### RECORDED DATA
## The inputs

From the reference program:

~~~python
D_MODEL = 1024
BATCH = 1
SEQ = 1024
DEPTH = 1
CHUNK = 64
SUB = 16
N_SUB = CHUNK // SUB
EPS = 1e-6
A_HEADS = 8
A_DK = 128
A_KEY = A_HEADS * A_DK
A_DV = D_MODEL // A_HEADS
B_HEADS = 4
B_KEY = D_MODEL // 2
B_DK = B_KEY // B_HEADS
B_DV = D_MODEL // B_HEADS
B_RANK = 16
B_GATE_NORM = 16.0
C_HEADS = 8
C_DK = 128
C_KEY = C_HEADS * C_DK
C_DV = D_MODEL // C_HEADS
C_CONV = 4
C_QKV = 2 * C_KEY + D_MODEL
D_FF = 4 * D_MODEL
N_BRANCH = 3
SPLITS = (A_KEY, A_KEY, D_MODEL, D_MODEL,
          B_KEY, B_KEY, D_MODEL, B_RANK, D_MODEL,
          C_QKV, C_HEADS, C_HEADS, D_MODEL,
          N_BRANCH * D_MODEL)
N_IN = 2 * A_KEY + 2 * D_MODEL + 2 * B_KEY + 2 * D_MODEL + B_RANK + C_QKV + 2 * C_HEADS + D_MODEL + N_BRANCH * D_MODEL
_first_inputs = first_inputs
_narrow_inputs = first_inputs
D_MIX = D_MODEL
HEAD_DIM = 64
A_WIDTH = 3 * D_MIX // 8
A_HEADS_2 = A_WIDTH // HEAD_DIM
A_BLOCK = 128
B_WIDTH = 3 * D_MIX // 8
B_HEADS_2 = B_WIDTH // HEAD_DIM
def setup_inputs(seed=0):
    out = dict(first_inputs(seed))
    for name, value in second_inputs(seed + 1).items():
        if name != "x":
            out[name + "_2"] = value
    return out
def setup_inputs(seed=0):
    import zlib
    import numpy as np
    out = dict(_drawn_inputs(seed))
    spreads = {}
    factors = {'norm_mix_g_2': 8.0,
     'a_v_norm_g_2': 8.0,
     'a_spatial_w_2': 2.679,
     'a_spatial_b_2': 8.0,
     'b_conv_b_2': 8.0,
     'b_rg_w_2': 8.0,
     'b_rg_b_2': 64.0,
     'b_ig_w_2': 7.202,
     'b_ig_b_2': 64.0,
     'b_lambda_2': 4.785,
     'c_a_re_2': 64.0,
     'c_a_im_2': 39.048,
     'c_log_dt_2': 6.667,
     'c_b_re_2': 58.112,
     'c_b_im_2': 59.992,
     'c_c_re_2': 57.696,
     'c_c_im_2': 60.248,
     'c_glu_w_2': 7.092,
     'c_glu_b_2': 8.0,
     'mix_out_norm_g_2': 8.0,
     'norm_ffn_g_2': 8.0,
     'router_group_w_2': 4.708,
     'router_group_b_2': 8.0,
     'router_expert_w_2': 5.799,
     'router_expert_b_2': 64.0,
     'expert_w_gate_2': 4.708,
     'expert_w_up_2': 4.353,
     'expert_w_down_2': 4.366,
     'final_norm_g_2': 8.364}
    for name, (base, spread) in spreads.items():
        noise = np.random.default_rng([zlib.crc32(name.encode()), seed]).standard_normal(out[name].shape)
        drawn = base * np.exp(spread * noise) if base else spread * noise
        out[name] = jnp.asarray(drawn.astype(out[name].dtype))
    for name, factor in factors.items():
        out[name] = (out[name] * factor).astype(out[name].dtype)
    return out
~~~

### YOUR INSTRUCTIONS
Return the whole of the data, character for character.

### RESULT
## The inputs

From the reference program:

~~~python
D_MODEL = 1024
BATCH = 1
SEQ = 1024
DEPTH = 1
CHUNK = 64
SUB = 16
N_SUB = CHUNK // SUB
EPS = 1e-6
A_HEADS = 8
A_DK = 128
A_KEY = A_HEADS * A_DK
A_DV = D_MODEL // A_HEADS
B_HEADS = 4
B_KEY = D_MODEL // 2
B_DK = B_KEY // B_HEADS
B_DV = D_MODEL // B_HEADS
B_RANK = 16
B_GATE_NORM = 16.0
C_HEADS = 8
C_DK = 128
C_KEY = C_HEADS * C_DK
C_DV = D_MODEL // C_HEADS
C_CONV = 4
C_QKV = 2 * C_KEY + D_MODEL
D_FF = 4 * D_MODEL
N_BRANCH = 3
SPLITS = (A_KEY, A_KEY, D_MODEL, D_MODEL,
          B_KEY, B_KEY, D_MODEL, B_RANK, D_MODEL,
          C_QKV, C_HEADS, C_HEADS, D_MODEL,
          N_BRANCH * D_MODEL)
N_IN = 2 * A_KEY + 2 * D_MODEL + 2 * B_KEY + 2 * D_MODEL + B_RANK + C_QKV + 2 * C_HEADS + D_MODEL + N_BRANCH * D_MODEL
_first_inputs = first_inputs
_narrow_inputs = first_inputs
D_MIX = D_MODEL
HEAD_DIM = 64
A_WIDTH = 3 * D_MIX // 8
A_HEADS_2 = A_WIDTH // HEAD_DIM
A_BLOCK = 128
B_WIDTH = 3 * D_MIX // 8
B_HEADS_2 = B_WIDTH // HEAD_DIM
def setup_inputs(seed=0):
    out = dict(first_inputs(seed))
    for name, value in second_inputs(seed + 1).items():
        if name != "x":
            out[name + "_2"] = value
    return out
def setup_inputs(seed=0):
    import zlib
    import numpy as np
    out = dict(_drawn_inputs(seed))
    spreads = {}
    factors = {'norm_mix_g_2': 8.0,
     'a_v_norm_g_2': 8.0,
     'a_spatial_w_2': 2.679,
     'a_spatial_b_2': 8.0,
     'b_conv_b_2': 8.0,
     'b_rg_w_2': 8.0,
     'b_rg_b_2': 64.0,
     'b_ig_w_2': 7.202,
     'b_ig_b_2': 64.0,
     'b_lambda_2': 4.785,
     'c_a_re_2': 64.0,
     'c_a_im_2': 39.048,
     'c_log_dt_2': 6.667,
     'c_b_re_2': 58.112,
     'c_b_im_2': 59.992,
     'c_c_re_2': 57.696,
     'c_c_im_2': 60.248,
     'c_glu_w_2': 7.092,
     'c_glu_b_2': 8.0,
     'mix_out_norm_g_2': 8.0,
     'norm_ffn_g_2': 8.0,
     'router_group_w_2': 4.708,
     'router_group_b_2': 8.0,
     'router_expert_w_2': 5.799,
     'router_expert_b_2': 64.0,
     'expert_w_gate_2': 4.708,
     'expert_w_up_2': 4.353,
     'expert_w_down_2': 4.366,
     'final_norm_g_2': 8.364}
    for name, (base, spread) in spreads.items():
        noise = np.random.default_rng([zlib.crc32(name.encode()), seed]).standard_normal(out[name].shape)
        drawn = base * np.exp(spread * noise) if base else spread * noise
        out[name] = jnp.asarray(drawn.astype(out[name].dtype))
    for name, factor in factors.items():
        out[name] = (out[name] * factor).astype(out[name].dtype)
    return out
~~~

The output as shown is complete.